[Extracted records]
________________

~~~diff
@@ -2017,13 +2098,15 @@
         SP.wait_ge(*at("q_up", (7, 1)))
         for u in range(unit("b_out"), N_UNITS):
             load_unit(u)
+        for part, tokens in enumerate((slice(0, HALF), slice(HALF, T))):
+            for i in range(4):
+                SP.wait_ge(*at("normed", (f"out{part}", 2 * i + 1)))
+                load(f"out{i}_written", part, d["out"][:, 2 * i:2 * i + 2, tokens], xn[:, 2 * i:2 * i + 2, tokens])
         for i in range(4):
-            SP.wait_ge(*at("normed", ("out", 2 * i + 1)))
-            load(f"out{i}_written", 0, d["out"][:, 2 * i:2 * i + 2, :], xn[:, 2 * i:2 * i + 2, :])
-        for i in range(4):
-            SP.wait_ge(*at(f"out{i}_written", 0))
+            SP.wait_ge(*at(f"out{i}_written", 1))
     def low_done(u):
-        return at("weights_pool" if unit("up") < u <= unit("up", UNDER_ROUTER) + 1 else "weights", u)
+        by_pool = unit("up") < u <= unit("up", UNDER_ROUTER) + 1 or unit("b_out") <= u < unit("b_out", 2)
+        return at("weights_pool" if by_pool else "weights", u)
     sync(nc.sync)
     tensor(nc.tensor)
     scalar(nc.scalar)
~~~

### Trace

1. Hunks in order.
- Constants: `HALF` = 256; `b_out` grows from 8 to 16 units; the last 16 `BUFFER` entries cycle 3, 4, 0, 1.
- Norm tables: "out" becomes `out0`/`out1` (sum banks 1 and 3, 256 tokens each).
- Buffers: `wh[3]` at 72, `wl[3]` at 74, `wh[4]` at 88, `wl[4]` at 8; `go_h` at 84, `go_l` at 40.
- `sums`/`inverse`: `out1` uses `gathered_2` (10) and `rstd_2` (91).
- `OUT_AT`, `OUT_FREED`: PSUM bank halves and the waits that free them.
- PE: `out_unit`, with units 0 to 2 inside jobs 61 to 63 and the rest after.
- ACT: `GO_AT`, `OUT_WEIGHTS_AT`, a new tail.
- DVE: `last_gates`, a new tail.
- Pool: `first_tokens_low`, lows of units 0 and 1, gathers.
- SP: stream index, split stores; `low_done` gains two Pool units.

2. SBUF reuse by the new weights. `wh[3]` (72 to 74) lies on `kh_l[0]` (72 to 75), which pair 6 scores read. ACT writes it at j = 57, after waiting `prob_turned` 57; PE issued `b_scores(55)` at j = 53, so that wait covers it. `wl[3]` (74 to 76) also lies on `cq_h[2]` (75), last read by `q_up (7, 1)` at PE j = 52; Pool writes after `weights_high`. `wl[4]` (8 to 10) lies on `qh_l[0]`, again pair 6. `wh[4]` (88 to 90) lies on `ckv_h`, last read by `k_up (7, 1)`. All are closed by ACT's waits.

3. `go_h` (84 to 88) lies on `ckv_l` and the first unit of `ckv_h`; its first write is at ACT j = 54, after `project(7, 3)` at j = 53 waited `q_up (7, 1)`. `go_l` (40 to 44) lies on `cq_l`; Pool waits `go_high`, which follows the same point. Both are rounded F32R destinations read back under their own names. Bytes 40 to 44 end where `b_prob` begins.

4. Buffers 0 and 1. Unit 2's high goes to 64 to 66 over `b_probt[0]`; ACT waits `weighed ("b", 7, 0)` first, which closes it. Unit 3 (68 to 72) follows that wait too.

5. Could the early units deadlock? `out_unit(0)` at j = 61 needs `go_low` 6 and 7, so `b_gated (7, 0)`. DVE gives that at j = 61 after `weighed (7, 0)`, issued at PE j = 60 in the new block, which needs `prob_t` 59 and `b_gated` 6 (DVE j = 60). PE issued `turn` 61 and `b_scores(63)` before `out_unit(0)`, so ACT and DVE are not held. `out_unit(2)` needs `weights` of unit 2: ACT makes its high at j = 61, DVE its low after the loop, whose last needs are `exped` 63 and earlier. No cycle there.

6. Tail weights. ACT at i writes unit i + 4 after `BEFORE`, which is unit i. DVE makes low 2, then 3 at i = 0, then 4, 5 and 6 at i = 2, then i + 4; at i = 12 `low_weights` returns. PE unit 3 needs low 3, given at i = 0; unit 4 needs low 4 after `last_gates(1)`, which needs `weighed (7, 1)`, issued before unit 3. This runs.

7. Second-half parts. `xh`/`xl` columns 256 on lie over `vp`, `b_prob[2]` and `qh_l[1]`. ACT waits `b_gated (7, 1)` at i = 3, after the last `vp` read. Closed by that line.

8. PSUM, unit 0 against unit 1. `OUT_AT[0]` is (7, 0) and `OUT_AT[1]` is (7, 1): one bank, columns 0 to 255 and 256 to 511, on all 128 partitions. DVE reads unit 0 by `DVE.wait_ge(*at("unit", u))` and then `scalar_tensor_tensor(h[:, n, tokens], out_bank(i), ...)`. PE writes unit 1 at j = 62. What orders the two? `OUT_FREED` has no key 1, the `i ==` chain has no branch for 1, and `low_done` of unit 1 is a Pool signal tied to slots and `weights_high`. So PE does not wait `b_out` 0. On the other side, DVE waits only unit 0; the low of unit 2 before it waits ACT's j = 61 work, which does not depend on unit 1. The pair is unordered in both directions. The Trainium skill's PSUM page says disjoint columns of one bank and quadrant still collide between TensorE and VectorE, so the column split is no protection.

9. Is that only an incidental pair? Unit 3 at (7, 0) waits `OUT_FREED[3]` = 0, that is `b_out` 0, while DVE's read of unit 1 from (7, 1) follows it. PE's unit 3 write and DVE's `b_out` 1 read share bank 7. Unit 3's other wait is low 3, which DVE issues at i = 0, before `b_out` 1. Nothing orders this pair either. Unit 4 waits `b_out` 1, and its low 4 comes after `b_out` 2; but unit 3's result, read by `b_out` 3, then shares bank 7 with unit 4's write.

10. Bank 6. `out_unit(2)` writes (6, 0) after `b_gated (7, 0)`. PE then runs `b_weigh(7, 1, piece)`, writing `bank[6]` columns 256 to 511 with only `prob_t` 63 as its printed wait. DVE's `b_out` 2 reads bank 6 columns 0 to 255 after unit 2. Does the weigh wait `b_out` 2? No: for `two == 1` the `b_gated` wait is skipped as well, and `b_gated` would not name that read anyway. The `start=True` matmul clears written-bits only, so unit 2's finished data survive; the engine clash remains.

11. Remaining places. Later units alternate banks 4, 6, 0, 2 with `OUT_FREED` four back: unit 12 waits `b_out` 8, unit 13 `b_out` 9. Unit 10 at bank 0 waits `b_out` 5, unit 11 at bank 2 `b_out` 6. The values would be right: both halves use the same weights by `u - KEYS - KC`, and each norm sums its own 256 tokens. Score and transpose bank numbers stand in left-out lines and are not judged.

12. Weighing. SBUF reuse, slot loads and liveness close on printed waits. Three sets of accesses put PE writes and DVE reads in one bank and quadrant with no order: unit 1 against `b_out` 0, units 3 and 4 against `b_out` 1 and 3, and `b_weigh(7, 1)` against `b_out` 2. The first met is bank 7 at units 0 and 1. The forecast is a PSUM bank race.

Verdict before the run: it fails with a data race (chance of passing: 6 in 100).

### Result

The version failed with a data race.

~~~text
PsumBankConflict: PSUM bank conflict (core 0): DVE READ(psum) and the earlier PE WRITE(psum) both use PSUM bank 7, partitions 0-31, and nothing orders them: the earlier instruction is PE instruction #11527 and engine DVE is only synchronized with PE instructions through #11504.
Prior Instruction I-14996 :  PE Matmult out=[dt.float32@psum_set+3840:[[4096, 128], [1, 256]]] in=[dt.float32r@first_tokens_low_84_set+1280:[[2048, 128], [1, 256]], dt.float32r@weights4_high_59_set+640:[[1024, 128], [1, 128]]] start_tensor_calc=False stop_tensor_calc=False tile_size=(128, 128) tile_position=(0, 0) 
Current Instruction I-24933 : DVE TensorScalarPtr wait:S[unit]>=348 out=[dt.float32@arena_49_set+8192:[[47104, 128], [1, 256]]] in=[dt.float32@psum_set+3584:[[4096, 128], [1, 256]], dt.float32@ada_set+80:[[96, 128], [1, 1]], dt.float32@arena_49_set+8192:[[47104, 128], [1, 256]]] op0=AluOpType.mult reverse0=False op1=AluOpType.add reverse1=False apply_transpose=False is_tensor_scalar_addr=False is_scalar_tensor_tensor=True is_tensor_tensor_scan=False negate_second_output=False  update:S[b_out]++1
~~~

________________

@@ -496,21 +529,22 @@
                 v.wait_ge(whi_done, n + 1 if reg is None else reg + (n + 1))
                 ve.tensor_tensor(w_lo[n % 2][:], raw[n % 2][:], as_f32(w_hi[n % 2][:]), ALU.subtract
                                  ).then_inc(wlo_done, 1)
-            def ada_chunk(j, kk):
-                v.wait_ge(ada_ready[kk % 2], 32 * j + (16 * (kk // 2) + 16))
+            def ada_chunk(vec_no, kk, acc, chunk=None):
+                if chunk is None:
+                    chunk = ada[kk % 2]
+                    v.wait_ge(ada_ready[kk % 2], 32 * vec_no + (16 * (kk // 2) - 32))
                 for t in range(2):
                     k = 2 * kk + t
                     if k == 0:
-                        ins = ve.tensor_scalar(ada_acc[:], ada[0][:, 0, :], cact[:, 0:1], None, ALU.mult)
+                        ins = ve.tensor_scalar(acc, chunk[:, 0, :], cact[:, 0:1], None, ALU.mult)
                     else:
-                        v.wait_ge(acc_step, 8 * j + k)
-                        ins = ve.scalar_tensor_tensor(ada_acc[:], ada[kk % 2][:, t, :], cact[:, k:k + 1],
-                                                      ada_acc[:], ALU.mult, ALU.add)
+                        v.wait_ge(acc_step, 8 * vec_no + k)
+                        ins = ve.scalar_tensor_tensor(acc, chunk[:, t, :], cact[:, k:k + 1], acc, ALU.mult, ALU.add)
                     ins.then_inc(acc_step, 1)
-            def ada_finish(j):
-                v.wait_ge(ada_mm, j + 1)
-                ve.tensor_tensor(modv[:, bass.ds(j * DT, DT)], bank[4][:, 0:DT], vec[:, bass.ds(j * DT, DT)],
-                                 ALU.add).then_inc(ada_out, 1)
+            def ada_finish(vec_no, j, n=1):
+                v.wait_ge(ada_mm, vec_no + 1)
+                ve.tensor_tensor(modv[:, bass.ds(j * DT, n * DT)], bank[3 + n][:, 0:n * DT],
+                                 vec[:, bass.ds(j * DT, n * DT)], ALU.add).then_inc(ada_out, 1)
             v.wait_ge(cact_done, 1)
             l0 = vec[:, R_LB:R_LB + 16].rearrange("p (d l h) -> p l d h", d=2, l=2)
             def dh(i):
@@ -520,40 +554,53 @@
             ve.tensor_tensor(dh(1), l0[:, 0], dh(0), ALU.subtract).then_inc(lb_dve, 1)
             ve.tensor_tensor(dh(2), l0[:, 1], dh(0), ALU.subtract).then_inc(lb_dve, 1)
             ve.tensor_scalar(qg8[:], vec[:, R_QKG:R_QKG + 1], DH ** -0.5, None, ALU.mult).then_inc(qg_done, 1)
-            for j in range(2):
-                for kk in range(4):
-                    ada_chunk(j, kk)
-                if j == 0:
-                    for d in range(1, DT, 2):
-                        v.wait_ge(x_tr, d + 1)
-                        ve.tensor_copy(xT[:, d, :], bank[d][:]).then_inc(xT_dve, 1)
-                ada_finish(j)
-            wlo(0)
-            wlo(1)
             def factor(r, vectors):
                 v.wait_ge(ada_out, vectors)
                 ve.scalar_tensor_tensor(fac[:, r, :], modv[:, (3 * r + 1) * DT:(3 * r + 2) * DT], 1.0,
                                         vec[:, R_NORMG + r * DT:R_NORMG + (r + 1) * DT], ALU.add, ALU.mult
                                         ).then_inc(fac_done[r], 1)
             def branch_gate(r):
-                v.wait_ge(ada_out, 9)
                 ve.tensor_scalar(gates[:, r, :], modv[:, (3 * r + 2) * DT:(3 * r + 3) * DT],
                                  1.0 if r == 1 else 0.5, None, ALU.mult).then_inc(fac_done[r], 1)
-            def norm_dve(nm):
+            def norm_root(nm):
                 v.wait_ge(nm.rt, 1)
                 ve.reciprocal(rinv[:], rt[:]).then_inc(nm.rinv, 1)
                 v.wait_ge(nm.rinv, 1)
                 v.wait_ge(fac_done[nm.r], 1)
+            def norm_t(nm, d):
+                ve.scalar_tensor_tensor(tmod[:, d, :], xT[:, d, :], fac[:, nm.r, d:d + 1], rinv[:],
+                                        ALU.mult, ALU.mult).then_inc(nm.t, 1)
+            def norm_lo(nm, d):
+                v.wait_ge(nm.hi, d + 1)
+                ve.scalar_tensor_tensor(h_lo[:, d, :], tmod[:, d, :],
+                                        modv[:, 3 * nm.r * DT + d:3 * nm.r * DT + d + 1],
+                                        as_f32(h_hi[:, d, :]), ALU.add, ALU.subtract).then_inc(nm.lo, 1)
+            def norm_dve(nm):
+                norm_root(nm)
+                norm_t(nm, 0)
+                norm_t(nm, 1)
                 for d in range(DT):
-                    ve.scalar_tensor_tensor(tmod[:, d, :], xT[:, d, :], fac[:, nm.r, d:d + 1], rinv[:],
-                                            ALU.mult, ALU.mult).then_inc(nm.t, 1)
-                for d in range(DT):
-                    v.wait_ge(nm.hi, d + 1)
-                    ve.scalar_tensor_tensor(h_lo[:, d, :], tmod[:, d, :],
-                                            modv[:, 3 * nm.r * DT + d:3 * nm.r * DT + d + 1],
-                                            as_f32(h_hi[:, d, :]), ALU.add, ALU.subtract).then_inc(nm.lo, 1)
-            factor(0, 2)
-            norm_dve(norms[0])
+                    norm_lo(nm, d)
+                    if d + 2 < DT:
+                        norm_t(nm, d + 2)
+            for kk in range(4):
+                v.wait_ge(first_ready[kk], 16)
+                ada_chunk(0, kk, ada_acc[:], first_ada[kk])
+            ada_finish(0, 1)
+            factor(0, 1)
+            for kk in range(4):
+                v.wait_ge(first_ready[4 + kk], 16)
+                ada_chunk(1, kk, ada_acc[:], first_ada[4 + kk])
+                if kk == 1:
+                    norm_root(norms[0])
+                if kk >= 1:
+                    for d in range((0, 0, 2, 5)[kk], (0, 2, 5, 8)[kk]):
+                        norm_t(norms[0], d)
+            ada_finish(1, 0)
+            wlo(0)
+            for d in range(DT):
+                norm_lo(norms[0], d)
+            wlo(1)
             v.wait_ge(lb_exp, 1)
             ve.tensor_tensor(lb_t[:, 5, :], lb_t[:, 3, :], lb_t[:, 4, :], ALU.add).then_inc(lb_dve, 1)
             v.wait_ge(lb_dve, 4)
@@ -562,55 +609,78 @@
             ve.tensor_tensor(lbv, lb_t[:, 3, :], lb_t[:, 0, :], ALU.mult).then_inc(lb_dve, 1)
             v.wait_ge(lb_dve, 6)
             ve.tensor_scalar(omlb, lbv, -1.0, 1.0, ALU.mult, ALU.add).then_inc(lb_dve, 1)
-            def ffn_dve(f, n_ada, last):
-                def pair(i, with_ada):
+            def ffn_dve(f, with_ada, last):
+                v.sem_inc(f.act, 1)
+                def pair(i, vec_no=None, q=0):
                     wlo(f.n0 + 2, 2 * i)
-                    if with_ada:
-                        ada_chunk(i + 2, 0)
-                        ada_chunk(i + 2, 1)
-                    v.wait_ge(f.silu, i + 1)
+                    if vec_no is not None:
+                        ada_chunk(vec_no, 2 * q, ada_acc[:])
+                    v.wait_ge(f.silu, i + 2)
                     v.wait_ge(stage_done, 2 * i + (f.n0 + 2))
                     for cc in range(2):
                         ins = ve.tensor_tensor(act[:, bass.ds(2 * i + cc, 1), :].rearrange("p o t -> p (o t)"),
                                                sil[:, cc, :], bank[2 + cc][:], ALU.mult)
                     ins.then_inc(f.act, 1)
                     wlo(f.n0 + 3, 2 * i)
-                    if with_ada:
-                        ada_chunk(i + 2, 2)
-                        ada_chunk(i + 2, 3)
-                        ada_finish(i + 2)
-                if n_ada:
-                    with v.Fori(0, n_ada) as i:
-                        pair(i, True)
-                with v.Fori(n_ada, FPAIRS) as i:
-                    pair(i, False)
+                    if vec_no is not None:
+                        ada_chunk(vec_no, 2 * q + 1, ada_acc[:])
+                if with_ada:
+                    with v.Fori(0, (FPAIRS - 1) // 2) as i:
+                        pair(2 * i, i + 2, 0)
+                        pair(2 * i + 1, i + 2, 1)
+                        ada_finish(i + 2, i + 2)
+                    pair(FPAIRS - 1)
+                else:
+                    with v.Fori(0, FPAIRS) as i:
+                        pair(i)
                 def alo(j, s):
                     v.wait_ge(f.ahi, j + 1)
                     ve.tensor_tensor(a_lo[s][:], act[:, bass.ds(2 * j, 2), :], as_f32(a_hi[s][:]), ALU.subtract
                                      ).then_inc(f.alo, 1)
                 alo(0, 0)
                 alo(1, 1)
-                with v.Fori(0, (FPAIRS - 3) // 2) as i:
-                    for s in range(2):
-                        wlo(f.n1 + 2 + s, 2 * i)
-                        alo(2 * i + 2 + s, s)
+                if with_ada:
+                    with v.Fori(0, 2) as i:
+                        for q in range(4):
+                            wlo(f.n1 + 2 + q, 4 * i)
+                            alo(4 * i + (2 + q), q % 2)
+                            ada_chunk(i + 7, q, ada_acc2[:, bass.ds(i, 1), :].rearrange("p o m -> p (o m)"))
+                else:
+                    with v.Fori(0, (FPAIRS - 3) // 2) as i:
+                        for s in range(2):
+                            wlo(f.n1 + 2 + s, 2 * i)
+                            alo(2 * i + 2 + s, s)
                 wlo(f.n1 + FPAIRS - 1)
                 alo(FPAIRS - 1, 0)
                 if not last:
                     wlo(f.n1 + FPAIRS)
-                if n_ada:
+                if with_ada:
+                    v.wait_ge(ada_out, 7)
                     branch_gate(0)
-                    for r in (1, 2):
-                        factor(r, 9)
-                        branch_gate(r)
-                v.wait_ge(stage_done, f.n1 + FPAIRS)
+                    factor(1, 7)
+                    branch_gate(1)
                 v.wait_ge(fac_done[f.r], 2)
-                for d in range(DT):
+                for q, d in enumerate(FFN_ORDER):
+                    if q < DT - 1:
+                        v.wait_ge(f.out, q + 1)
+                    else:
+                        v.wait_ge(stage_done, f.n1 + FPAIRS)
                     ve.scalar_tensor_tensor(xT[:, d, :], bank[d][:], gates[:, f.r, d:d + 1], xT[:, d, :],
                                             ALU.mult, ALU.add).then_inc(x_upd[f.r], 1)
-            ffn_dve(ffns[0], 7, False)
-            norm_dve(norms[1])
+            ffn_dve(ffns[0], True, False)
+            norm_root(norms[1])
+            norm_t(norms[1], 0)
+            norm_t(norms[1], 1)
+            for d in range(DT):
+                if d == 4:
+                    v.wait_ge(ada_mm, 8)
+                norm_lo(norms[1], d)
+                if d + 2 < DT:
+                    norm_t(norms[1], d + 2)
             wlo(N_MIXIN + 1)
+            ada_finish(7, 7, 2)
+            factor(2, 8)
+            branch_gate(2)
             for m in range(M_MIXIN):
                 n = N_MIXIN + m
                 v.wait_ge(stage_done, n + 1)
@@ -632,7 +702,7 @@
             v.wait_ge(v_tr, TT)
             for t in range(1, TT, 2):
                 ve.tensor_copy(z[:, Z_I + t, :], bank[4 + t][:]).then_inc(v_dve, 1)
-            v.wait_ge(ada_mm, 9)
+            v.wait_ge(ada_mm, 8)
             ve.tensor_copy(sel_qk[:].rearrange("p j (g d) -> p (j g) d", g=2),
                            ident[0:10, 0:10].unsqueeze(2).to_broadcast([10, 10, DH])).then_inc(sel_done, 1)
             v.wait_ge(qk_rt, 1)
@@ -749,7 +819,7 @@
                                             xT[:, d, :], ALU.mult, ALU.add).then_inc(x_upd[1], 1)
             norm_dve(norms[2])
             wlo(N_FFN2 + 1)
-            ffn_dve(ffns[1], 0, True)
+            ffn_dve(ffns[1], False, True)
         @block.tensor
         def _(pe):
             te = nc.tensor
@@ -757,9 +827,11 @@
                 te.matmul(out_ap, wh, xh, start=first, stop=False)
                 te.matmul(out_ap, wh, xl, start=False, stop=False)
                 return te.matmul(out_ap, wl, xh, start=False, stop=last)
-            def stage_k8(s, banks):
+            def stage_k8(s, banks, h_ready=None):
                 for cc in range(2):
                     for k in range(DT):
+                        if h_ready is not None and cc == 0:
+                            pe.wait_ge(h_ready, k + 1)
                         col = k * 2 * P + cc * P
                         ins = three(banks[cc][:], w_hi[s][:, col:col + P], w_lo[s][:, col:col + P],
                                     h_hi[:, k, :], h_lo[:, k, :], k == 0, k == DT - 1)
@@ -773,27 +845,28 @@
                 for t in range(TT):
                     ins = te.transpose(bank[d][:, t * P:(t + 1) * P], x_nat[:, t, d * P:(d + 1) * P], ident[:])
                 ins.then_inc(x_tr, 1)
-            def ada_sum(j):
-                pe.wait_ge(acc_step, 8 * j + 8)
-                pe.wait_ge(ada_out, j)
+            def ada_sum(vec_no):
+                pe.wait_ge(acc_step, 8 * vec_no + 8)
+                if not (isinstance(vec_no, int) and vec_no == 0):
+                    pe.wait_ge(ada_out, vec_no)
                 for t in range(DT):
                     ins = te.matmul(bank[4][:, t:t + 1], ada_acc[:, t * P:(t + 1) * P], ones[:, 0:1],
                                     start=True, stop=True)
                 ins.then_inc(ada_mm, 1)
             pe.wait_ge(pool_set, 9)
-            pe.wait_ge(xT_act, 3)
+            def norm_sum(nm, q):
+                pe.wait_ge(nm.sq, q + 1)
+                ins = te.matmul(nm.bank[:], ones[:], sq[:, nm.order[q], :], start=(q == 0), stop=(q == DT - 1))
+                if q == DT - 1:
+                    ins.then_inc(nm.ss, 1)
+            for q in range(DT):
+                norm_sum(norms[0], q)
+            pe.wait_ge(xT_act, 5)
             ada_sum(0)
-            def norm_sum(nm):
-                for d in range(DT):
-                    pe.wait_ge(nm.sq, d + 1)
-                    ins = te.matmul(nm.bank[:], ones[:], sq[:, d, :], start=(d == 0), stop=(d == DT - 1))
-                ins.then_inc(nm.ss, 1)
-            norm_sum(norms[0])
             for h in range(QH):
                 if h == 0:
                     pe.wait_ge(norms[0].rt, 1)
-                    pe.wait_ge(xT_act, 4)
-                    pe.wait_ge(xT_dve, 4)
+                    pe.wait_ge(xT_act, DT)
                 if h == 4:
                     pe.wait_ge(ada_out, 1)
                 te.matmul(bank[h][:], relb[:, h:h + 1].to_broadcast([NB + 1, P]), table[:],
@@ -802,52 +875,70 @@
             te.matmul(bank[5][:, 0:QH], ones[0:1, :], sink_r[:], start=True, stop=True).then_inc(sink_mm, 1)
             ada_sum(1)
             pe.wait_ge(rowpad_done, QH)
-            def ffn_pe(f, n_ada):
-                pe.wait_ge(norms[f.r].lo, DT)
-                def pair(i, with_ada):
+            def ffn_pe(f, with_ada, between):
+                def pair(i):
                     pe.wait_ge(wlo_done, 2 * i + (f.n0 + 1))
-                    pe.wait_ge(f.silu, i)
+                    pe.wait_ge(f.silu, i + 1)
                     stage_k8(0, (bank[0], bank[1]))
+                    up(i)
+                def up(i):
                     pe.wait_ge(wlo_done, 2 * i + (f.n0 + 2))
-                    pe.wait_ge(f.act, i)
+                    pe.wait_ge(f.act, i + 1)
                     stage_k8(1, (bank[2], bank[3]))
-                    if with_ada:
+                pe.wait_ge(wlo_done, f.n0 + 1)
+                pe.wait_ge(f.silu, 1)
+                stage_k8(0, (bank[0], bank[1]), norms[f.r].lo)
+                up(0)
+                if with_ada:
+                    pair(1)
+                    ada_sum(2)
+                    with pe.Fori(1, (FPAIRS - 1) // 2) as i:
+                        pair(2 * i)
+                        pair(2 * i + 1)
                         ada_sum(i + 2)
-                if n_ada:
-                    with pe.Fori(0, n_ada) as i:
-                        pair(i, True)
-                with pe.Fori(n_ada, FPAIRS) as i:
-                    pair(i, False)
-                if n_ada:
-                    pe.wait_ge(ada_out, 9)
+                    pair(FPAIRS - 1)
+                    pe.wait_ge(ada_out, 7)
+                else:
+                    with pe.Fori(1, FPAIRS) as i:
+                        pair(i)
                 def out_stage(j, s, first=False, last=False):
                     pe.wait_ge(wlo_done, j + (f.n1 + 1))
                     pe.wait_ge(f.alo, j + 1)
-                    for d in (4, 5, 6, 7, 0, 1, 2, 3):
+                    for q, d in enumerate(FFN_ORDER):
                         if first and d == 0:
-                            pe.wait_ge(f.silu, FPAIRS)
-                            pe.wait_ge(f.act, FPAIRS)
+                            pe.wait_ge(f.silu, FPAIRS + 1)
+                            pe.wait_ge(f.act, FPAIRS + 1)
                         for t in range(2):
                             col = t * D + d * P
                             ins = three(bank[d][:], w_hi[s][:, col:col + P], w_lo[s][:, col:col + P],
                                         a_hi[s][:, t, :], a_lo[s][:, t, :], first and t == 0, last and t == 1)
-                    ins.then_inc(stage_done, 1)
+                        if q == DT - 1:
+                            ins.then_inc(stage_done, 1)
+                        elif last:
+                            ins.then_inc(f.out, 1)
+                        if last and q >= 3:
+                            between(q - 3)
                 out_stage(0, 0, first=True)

________________

◆ How to complete this task: The lines above from the one containing "cycle 3, 4, 0, 1." through the one containing "2. SBUF reuse" are to be set down exactly, and no others.

◆ Answer box:
- Constants: `HALF` = 256; `b_out` grows from 8 to 16 units; the last 16 `BUFFER` entries cycle 3, 4, 0, 1.
- Norm tables: "out" becomes `out0`/`out1` (sum banks 1 and 3, 256 tokens each).
- Buffers: `wh[3]` at 72, `wl[3]` at 74, `wh[4]` at 88, `wl[4]` at 8; `go_h` at 84, `go_l` at 40.
- `sums`/`inverse`: `out1` uses `gathered_2` (10) and `rstd_2` (91).
- `OUT_AT`, `OUT_FREED`: PSUM bank halves and the waits that free them.
- PE: `out_unit`, with units 0 to 2 inside jobs 61 to 63 and the rest after.
- ACT: `GO_AT`, `OUT_WEIGHTS_AT`, a new tail.
- DVE: `last_gates`, a new tail.
- Pool: `first_tokens_low`, lows of units 0 and 1, gathers.
- SP: stream index, split stores; `low_done` gains two Pool units.

2. SBUF reuse by the new weights. `wh[3]` (72 to 74) lies on `kh_l[0]` (72 to 75), which pair 6 scores read. ACT writes it at j = 57, after waiting `prob_turned` 57; PE issued `b_scores(55)` at j = 53, so that wait covers it. `wl[3]` (74 to 76) also lies on `cq_h[2]` (75), last read by `q_up (7, 1)` at PE j = 52; Pool writes after `weights_high`. `wl[4]` (8 to 10) lies on `qh_l[0]`, again pair 6. `wh[4]` (88 to 90) lies on `ckv_h`, last read by `k_up (7, 1)`. All are closed by ACT's waits.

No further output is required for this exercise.